====== RECORDED DATA ======

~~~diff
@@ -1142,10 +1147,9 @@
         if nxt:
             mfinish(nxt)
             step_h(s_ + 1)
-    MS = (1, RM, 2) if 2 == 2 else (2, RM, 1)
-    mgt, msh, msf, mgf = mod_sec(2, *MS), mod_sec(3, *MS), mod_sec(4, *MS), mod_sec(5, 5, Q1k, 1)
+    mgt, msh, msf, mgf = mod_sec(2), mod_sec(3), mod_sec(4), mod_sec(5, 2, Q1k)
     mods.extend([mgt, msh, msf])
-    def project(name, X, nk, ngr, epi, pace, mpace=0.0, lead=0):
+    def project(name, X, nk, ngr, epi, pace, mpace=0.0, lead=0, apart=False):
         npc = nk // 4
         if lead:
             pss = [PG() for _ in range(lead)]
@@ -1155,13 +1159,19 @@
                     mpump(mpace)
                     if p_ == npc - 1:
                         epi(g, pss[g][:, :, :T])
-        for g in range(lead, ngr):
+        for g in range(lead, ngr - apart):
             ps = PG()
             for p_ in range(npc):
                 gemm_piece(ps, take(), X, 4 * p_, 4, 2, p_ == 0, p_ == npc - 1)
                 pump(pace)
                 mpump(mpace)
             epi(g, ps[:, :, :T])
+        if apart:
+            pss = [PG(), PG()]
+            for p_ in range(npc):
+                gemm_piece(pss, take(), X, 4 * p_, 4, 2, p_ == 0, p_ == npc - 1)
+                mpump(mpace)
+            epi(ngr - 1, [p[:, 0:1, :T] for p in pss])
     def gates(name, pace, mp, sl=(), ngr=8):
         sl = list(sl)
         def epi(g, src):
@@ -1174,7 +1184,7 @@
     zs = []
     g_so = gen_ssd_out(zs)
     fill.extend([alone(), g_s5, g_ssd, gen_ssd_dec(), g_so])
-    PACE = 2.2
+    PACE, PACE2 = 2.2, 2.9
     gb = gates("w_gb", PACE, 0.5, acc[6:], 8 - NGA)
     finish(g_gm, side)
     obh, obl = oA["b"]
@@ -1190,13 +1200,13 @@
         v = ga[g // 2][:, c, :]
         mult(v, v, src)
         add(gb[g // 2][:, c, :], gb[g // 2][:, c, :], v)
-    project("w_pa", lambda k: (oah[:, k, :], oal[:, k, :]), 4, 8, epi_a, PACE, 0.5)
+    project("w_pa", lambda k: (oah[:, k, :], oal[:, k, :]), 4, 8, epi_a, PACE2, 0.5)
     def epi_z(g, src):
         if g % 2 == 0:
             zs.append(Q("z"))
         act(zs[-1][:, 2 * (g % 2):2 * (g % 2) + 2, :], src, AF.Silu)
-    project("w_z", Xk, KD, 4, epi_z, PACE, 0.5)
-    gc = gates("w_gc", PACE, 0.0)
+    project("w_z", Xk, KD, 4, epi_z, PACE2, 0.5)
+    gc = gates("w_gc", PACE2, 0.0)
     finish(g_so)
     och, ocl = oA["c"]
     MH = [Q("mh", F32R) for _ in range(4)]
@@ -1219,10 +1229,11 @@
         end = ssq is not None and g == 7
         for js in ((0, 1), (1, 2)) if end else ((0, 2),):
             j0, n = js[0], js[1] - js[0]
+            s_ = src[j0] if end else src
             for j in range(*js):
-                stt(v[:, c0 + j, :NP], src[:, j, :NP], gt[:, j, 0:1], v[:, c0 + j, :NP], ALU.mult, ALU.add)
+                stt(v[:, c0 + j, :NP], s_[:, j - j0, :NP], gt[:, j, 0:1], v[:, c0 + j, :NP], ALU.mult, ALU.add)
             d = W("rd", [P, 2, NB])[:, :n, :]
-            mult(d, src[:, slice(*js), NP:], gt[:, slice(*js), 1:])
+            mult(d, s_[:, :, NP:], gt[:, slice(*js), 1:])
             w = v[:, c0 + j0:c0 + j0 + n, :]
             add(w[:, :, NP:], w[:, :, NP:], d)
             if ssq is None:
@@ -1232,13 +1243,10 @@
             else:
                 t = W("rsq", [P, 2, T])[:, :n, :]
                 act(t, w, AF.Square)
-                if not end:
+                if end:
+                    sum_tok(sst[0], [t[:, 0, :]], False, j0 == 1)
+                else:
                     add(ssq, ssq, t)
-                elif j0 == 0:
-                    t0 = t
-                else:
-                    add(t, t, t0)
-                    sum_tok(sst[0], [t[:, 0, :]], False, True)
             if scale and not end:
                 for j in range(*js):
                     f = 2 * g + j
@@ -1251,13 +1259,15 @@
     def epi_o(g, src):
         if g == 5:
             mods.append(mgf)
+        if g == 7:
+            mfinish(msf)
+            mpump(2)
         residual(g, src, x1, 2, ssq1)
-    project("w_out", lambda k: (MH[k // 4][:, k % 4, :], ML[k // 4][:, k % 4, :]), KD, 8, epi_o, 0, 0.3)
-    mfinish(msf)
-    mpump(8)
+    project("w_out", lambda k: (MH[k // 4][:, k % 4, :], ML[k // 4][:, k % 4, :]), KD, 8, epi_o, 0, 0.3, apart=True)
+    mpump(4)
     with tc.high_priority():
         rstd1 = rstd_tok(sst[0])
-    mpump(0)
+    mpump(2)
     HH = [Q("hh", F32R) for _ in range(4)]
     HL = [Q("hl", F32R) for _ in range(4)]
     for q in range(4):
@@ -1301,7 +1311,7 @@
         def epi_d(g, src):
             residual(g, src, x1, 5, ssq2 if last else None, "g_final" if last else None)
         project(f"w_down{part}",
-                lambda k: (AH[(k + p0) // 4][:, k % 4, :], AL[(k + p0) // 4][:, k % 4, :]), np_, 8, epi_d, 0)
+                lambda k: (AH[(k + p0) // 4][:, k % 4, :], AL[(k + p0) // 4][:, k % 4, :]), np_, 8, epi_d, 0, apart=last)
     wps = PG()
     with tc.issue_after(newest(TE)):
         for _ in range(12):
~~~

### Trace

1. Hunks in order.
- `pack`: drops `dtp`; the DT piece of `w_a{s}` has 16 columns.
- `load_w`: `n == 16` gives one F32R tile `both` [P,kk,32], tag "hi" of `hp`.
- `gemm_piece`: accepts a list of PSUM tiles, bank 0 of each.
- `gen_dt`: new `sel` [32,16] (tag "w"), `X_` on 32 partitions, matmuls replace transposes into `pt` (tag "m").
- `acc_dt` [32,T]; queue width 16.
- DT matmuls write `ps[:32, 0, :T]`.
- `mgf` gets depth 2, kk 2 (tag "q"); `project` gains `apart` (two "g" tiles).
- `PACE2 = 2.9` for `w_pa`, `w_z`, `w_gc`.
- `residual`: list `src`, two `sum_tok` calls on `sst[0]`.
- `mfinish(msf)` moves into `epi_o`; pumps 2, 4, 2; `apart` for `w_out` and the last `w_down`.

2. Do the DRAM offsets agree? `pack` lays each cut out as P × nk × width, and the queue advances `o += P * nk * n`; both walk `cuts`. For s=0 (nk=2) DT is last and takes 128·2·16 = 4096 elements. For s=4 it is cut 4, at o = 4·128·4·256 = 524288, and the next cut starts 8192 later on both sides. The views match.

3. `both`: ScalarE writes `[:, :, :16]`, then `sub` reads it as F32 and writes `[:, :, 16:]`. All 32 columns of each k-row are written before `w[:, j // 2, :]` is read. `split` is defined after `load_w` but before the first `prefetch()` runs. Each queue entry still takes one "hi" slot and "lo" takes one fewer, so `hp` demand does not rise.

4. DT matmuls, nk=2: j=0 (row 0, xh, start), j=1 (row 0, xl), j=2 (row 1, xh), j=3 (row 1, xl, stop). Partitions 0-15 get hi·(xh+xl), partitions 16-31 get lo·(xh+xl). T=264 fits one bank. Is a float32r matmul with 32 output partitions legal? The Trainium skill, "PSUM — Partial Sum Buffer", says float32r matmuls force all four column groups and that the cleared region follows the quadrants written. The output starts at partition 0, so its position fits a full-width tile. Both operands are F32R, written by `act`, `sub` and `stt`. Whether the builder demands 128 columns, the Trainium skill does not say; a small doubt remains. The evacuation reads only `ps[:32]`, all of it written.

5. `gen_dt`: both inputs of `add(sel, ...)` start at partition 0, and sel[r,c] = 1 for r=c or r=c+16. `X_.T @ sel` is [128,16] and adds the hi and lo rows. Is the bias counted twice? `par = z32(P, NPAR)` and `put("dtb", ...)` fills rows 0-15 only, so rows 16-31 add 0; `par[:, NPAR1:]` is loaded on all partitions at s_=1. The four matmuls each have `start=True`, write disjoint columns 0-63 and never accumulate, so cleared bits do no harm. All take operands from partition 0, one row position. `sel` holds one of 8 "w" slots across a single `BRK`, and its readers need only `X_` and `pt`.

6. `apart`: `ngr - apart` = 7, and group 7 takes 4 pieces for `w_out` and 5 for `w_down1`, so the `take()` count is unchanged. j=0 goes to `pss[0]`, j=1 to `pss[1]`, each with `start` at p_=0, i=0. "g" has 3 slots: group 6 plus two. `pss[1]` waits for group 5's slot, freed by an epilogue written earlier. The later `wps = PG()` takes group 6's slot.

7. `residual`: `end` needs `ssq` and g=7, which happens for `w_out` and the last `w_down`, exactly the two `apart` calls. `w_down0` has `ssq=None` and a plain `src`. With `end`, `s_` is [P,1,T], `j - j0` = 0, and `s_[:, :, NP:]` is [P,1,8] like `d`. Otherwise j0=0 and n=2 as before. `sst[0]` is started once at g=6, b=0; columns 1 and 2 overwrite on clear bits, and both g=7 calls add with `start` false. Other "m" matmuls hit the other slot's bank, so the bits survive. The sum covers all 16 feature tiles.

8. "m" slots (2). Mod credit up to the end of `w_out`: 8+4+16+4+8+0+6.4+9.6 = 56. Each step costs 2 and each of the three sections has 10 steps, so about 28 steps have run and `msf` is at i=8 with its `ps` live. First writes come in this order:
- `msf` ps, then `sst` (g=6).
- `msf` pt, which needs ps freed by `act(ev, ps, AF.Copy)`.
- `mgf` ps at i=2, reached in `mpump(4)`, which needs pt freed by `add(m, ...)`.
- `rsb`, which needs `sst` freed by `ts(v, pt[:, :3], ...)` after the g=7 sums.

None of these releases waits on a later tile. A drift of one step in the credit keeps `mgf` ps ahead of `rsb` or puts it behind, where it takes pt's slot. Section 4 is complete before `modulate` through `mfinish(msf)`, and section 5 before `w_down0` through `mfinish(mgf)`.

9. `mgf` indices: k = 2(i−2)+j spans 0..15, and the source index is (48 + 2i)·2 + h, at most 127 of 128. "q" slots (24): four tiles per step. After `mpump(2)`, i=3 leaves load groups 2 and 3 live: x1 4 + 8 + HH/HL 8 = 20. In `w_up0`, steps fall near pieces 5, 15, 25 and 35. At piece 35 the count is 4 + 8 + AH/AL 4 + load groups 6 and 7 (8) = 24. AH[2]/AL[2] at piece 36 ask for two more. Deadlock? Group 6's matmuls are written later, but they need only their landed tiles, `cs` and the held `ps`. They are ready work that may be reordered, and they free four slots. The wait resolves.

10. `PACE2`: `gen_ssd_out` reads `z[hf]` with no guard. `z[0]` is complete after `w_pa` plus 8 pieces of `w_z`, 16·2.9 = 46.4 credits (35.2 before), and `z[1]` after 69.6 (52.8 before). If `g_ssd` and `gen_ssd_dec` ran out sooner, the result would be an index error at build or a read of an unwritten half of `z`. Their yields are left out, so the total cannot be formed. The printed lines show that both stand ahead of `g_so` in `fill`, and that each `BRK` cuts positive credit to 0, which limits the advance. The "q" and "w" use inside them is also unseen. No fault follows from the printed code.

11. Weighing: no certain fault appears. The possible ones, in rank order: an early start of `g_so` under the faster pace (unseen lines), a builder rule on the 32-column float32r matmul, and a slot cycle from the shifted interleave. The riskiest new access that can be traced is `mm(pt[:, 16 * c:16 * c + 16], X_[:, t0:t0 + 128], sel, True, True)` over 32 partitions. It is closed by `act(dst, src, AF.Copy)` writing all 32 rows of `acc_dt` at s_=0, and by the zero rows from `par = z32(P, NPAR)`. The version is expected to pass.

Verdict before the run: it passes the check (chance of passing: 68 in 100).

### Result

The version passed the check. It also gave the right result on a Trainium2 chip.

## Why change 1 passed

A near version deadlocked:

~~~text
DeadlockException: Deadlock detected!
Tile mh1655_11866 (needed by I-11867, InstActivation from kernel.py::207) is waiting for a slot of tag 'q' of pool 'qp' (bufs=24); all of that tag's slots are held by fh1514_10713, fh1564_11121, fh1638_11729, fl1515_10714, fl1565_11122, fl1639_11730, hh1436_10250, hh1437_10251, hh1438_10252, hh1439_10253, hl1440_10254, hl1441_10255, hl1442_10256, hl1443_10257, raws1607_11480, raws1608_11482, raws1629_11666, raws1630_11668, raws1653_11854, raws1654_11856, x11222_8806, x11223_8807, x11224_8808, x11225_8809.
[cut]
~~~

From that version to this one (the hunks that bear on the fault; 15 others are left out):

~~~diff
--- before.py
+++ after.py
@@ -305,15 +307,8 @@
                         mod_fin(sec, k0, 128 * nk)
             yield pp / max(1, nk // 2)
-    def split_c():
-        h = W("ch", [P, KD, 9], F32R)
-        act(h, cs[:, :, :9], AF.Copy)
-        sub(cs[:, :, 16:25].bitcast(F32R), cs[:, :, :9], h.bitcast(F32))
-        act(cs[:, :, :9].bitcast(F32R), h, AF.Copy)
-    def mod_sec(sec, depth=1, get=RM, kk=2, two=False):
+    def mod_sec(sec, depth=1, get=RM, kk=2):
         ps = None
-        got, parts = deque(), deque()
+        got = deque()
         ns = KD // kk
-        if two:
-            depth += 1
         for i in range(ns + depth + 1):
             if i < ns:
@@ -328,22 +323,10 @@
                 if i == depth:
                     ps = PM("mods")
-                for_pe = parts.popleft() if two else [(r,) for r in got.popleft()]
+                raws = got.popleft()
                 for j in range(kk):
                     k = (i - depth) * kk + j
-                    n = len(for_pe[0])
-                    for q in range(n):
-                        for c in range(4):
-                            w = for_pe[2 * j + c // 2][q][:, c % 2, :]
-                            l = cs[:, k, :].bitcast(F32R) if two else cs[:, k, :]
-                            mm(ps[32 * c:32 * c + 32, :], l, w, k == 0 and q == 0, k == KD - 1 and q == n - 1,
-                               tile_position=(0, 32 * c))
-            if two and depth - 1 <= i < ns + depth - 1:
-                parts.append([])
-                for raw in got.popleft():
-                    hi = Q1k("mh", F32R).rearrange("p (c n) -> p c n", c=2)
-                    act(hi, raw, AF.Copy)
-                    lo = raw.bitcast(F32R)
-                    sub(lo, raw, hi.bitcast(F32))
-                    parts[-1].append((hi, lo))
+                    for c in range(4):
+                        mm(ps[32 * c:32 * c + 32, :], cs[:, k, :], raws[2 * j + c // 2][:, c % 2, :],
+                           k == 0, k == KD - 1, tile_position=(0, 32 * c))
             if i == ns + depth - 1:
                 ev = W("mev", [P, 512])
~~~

======

EXERCISE GOAL: A word-for-word copy of the lines above from the one with "has 16 columns." through the one with "does not rise.", inclusive, is the only output wanted.

COMPLETED EXERCISE:
- `pack`: drops `dtp`; the DT piece of `w_a{s}` has 16 columns.
- `load_w`: `n == 16` gives one F32R tile `both` [P,kk,32], tag "hi" of `hp`.
- `gemm_piece`: accepts a list of PSUM tiles, bank 0 of each.
- `gen_dt`: new `sel` [32,16] (tag "w"), `X_` on 32 partitions, matmuls replace transposes into `pt` (tag "m").
- `acc_dt` [32,T]; queue width 16.
- DT matmuls write `ps[:32, 0, :T]`.
- `mgf` gets depth 2, kk 2 (tag "q"); `project` gains `apart` (two "g" tiles).
- `PACE2 = 2.9` for `w_pa`, `w_z`, `w_gc`.
- `residual`: list `src`, two `sum_tok` calls on `sst[0]`.
- `mfinish(msf)` moves into `epi_o`; pumps 2, 4, 2; `apart` for `w_out` and the last `w_down`.

2. Do the DRAM offsets agree? `pack` lays each cut out as P × nk × width, and the queue advances `o += P * nk * n`; both walk `cuts`. For s=0 (nk=2) DT is last and takes 128·2·16 = 4096 elements. For s=4 it is cut 4, at o = 4·128·4·256 = 524288, and the next cut starts 8192 later on both sides. The views match.

3. `both`: ScalarE writes `[:, :, :16]`, then `sub` reads it as F32 and writes `[:, :, 16:]`. All 32 columns of each k-row are written before `w[:, j // 2, :]` is read. `split` is defined after `load_w` but before the first `prefetch()` runs. Each queue entry still takes one "hi" slot and "lo" takes one fewer, so `hp` demand does not rise.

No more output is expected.